▶ **WHAT TO DO**
Your task is to copy the lines of the data below from the line holding "POOL_GROUP_DIM = POOL_WIDTH // POOL_GROUPS" through the line holding "IN_WIDTH = POOL_WIDTH", inclusive, exactly and with nothing added.

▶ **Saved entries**

>>

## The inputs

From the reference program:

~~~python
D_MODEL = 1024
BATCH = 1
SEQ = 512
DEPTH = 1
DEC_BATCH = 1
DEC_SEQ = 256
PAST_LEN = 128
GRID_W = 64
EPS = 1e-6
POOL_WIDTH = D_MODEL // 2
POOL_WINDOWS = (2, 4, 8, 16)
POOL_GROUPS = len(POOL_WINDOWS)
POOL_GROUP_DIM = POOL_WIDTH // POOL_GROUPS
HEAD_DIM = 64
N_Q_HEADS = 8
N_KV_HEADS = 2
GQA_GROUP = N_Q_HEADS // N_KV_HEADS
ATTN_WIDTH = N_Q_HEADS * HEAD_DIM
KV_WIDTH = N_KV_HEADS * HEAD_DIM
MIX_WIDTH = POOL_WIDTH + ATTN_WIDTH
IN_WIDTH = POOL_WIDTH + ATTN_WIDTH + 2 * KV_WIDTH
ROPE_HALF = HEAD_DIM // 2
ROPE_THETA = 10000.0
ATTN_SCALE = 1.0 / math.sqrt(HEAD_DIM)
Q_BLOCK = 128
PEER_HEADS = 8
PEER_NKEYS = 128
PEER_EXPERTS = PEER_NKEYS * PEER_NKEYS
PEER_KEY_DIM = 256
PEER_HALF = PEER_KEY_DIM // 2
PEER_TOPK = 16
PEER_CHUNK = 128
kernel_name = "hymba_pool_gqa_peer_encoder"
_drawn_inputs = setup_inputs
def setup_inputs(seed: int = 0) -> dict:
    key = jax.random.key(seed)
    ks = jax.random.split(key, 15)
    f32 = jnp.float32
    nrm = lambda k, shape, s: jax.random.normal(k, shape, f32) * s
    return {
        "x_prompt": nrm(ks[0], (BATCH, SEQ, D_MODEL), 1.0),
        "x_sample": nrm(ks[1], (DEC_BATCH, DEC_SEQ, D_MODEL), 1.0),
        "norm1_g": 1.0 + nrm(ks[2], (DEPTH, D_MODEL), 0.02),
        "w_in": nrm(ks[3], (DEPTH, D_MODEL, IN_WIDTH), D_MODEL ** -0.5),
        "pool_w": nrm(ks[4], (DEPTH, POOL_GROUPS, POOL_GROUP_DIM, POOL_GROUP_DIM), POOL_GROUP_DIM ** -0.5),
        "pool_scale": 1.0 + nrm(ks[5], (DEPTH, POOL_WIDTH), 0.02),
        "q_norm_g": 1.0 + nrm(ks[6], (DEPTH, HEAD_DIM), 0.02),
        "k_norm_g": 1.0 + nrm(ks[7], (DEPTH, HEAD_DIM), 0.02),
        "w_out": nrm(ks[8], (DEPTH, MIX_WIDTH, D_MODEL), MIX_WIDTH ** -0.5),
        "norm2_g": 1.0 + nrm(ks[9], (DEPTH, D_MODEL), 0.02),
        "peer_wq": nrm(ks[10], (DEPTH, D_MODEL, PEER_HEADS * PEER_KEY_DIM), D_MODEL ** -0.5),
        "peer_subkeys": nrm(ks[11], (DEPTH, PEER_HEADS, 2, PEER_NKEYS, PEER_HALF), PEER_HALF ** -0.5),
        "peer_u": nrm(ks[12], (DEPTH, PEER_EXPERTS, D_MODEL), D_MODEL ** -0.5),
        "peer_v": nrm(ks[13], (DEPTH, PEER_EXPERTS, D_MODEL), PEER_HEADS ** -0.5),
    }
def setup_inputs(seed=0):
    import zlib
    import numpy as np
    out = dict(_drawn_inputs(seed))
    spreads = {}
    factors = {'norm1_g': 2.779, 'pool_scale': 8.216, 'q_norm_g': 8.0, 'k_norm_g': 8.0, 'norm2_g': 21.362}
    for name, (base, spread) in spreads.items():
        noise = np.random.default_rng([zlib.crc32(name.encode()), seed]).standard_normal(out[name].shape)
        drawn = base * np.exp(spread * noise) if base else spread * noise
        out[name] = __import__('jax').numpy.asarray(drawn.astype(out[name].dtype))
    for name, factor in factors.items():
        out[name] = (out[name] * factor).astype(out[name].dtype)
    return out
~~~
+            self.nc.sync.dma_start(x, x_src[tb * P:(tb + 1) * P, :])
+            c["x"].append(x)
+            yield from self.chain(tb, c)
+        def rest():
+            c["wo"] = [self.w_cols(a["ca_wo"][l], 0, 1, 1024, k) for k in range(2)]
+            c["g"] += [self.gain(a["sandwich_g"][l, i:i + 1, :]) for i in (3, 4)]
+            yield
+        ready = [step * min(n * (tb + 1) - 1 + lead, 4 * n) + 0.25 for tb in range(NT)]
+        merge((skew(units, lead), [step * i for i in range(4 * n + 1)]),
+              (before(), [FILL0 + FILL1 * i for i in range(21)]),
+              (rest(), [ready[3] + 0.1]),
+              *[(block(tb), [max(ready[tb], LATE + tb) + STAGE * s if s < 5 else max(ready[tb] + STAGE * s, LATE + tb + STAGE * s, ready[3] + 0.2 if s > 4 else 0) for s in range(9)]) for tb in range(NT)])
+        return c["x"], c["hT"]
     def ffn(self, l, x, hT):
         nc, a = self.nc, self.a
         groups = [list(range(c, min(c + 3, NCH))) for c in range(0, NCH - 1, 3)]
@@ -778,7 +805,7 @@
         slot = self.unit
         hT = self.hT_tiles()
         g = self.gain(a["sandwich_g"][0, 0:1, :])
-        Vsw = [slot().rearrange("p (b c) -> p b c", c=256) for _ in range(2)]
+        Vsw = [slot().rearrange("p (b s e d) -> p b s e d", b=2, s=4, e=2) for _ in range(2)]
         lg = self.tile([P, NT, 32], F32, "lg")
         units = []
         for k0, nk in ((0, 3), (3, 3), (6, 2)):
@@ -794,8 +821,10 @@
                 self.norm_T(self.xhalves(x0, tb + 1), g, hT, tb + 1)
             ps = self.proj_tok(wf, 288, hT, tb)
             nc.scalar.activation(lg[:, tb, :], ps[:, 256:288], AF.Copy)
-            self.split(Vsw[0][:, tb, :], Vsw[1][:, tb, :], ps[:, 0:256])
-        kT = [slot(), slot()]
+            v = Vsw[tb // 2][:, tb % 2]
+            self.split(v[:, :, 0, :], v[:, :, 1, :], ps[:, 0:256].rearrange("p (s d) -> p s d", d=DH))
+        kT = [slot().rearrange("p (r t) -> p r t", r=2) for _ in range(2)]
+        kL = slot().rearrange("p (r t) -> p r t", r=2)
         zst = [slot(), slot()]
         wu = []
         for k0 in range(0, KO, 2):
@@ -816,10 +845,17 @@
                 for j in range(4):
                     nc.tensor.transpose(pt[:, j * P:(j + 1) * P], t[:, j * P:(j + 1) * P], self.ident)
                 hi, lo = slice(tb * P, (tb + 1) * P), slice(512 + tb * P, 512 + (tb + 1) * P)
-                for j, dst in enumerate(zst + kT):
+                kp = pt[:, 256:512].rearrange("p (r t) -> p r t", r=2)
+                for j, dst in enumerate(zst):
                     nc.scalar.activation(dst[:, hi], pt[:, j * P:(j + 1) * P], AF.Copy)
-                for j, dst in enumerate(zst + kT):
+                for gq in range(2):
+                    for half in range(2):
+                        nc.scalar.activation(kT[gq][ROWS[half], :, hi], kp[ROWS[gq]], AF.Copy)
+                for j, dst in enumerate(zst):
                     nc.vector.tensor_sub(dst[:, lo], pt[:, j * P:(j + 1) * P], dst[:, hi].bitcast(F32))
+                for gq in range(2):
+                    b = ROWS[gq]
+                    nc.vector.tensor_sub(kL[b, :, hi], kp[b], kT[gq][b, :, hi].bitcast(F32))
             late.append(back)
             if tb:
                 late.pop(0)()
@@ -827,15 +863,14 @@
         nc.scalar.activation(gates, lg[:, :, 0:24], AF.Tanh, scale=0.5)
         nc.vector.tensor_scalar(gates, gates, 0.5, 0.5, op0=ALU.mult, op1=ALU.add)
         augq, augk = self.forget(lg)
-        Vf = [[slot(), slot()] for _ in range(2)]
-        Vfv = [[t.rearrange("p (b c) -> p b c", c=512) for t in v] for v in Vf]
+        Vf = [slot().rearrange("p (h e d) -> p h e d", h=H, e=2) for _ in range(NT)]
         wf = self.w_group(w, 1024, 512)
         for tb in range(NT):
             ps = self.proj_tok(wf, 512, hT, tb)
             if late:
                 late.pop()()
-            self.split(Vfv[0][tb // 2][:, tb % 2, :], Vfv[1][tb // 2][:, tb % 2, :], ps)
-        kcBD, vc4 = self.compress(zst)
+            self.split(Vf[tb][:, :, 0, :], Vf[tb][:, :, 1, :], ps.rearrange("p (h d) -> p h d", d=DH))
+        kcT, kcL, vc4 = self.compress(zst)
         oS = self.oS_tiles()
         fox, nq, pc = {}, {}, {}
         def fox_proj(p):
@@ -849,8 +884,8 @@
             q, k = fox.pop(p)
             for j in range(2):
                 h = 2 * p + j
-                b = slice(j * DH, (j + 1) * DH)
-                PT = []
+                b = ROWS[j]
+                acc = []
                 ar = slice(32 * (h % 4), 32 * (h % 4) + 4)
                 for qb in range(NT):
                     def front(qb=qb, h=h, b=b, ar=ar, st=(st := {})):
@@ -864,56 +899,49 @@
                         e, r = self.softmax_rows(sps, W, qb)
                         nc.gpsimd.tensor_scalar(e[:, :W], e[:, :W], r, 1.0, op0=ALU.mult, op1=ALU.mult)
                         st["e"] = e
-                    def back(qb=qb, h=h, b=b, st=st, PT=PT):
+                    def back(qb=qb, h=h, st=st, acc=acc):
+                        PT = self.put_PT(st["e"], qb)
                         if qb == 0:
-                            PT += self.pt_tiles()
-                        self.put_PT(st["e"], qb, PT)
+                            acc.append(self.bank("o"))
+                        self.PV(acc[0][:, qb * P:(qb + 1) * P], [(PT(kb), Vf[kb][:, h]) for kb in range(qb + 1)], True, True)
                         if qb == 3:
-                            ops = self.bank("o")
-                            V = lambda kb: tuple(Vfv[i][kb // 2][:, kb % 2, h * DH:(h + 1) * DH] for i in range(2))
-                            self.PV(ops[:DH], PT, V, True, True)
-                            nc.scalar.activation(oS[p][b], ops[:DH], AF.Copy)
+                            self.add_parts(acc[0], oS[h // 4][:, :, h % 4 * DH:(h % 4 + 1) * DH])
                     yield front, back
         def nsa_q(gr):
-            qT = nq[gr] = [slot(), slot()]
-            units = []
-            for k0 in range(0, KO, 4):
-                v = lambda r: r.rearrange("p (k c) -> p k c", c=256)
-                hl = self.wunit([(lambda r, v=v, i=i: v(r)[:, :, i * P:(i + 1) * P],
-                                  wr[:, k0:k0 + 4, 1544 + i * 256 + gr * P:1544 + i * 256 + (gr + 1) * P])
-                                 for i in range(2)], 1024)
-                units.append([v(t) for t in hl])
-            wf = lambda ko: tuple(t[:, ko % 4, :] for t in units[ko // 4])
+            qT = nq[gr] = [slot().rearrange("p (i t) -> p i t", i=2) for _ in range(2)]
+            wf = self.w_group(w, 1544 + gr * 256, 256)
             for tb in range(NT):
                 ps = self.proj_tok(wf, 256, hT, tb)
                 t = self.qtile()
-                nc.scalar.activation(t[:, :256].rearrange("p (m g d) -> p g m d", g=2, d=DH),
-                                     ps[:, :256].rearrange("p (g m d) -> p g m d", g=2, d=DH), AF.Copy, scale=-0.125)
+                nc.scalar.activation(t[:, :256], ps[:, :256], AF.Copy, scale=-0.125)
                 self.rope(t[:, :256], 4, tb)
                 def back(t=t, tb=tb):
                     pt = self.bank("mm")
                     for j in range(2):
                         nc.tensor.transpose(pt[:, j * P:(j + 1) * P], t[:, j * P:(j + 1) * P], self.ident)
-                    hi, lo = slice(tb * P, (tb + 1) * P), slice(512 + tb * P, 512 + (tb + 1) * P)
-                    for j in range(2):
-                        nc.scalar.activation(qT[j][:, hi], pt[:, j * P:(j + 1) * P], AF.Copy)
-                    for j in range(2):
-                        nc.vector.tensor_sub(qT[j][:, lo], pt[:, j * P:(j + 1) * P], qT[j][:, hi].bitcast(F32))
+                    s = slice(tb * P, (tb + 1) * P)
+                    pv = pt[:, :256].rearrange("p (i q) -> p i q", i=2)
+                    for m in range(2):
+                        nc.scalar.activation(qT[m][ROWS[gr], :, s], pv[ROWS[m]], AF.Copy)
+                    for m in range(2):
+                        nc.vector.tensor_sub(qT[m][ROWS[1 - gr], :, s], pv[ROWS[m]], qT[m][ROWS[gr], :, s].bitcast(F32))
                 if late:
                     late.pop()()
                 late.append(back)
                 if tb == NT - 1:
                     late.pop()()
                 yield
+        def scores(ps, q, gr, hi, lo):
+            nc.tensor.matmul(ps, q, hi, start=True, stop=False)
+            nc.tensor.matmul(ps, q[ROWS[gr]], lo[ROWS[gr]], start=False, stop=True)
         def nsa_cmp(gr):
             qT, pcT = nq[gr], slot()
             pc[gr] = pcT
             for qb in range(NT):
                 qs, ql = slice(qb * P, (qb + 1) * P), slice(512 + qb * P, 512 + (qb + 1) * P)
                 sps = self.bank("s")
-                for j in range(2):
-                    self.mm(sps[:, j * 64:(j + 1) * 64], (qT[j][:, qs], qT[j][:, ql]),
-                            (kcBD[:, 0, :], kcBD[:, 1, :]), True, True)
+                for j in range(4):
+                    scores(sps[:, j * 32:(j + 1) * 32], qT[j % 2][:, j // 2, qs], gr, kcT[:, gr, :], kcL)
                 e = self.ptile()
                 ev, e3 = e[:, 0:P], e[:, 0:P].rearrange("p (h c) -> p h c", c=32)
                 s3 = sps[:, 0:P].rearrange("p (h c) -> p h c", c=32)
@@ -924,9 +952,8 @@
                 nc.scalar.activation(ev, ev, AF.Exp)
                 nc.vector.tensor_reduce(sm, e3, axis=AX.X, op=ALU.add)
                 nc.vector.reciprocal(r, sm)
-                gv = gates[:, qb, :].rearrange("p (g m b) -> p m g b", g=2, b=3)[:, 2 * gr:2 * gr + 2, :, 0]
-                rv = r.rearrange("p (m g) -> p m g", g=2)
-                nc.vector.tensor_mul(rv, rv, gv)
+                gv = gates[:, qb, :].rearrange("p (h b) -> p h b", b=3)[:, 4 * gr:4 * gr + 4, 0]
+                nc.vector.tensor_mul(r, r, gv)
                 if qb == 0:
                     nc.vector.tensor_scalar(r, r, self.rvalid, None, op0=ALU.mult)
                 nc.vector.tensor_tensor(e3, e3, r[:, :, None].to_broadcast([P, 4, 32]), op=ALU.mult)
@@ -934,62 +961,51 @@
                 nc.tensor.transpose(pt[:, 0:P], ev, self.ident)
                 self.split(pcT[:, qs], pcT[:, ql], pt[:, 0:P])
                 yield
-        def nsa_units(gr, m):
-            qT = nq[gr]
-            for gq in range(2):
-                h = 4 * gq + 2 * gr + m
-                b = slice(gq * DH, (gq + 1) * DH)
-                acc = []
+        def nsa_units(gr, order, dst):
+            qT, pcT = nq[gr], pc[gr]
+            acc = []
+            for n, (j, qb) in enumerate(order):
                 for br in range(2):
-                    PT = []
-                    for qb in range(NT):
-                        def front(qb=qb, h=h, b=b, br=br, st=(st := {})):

<<

▶ **REPLY TO THE EXERCISE**
POOL_GROUP_DIM = POOL_WIDTH // POOL_GROUPS
HEAD_DIM = 64
N_Q_HEADS = 8
N_KV_HEADS = 2
GQA_GROUP = N_Q_HEADS // N_KV_HEADS
ATTN_WIDTH = N_Q_HEADS * HEAD_DIM
KV_WIDTH = N_KV_HEADS * HEAD_DIM
MIX_WIDTH = POOL_WIDTH + ATTN_WIDTH
IN_WIDTH = POOL_WIDTH + ATTN_WIDTH + 2 * KV_WIDTH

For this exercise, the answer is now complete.